(DATASET EXCERPTS begins)

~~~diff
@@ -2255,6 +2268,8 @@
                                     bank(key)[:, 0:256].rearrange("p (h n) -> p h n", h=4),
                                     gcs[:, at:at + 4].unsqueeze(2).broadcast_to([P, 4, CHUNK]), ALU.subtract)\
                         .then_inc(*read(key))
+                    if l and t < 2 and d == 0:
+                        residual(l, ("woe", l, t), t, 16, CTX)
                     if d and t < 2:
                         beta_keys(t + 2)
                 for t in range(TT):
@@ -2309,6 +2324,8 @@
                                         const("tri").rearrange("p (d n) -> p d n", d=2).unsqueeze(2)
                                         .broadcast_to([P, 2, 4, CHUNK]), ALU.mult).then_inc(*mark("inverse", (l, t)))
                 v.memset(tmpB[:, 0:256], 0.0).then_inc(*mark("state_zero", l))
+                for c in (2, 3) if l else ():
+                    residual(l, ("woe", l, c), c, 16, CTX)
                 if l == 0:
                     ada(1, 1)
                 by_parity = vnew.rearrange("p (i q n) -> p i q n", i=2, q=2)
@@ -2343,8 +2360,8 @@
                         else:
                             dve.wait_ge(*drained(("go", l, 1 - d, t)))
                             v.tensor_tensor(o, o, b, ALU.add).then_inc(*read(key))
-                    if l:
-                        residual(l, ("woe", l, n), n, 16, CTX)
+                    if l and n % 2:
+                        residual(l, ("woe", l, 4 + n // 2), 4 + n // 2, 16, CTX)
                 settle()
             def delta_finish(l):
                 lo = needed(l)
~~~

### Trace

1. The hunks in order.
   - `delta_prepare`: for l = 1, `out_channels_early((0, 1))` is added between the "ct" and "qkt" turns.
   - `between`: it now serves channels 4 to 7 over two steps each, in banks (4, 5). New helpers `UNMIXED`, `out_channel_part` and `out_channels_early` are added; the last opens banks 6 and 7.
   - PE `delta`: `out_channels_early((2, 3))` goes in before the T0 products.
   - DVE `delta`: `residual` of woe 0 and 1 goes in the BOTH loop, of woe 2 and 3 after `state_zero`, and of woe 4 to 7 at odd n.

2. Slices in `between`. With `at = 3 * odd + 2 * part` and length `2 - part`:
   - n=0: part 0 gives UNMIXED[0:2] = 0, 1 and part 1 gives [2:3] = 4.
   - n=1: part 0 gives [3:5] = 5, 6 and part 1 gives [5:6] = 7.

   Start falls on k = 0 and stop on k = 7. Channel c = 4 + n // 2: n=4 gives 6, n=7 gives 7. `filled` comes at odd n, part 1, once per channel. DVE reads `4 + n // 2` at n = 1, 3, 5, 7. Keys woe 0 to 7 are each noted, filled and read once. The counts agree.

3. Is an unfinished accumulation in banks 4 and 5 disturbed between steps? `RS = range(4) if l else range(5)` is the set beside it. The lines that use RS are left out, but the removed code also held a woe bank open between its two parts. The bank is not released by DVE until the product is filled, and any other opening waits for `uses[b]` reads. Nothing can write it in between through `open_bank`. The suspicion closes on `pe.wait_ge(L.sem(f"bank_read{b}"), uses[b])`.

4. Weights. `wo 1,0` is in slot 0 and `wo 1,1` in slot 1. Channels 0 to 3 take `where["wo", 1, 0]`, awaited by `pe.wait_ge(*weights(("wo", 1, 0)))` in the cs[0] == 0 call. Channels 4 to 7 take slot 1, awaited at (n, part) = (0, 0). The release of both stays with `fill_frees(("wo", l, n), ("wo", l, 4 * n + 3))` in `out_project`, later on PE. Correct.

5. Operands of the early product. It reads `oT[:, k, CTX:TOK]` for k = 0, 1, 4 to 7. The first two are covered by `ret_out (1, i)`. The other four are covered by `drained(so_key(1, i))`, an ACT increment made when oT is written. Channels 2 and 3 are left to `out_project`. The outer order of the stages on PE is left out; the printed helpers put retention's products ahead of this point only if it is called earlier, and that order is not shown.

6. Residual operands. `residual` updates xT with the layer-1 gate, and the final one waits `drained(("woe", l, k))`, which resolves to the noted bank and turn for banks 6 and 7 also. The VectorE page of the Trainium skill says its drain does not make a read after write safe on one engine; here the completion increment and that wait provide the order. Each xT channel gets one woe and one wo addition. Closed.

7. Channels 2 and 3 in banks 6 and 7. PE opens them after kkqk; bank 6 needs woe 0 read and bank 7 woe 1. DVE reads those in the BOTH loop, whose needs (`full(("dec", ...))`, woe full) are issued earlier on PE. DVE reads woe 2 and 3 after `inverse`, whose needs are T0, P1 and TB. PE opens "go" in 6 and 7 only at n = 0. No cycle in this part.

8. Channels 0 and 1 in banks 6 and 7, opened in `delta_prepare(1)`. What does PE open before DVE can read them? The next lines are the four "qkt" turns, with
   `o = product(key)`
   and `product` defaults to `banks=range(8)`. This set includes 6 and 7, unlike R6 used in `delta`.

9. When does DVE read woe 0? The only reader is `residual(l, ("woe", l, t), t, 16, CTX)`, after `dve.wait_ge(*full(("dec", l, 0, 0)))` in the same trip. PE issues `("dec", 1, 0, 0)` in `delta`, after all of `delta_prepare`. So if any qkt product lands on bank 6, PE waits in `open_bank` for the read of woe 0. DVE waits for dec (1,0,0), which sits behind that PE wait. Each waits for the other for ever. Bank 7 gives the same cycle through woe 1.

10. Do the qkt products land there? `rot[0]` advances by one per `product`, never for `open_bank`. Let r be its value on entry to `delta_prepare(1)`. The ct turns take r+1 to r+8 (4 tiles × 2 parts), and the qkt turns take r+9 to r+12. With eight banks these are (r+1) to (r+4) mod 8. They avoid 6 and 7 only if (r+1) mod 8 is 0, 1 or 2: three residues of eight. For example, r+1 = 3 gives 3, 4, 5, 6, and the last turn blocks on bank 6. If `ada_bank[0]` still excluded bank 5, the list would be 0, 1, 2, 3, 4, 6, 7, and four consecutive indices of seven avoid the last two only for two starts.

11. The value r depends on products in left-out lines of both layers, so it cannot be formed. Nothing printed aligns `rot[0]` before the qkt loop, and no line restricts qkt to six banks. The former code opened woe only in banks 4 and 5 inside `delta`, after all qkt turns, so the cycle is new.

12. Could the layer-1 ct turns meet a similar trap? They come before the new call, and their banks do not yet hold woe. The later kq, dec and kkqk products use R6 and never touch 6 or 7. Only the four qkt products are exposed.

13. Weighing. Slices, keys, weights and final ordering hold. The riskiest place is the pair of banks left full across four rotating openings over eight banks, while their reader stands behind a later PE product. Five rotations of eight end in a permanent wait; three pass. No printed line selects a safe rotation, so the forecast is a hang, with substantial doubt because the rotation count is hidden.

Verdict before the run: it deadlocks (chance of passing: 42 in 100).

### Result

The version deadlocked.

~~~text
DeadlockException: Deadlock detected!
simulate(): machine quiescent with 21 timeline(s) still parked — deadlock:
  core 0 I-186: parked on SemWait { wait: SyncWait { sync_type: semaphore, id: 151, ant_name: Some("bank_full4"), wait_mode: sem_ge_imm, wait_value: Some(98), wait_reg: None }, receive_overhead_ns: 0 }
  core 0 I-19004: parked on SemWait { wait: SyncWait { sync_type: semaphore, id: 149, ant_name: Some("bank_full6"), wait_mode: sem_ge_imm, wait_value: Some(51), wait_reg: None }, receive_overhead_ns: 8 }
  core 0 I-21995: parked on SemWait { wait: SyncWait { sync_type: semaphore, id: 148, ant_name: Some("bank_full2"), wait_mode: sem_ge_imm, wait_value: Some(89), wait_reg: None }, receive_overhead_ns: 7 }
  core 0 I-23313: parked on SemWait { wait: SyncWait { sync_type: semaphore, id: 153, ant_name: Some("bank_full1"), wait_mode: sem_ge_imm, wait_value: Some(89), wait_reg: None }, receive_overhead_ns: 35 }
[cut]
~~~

(DATASET EXCERPTS ends)

▸ WHAT YOU NEED TO DO
The line with "DeadlockException: Deadlock detected!" through the last line of the entries above: output exactly those lines and nothing else.

▸ RESPONSE
DeadlockException: Deadlock detected!
simulate(): machine quiescent with 21 timeline(s) still parked — deadlock:
  core 0 I-186: parked on SemWait { wait: SyncWait { sync_type: semaphore, id: 151, ant_name: Some("bank_full4"), wait_mode: sem_ge_imm, wait_value: Some(98), wait_reg: None }, receive_overhead_ns: 0 }
  core 0 I-19004: parked on SemWait { wait: SyncWait { sync_type: semaphore, id: 149, ant_name: Some("bank_full6"), wait_mode: sem_ge_imm, wait_value: Some(51), wait_reg: None }, receive_overhead_ns: 8 }
  core 0 I-21995: parked on SemWait { wait: SyncWait { sync_type: semaphore, id: 148, ant_name: Some("bank_full2"), wait_mode: sem_ge_imm, wait_value: Some(89), wait_reg: None }, receive_overhead_ns: 7 }
  core 0 I-23313: parked on SemWait { wait: SyncWait { sync_type: semaphore, id: 153, ant_name: Some("bank_full1"), wait_mode: sem_ge_imm, wait_value: Some(89), wait_reg: None }, receive_overhead_ns: 35 }
[cut]
~~~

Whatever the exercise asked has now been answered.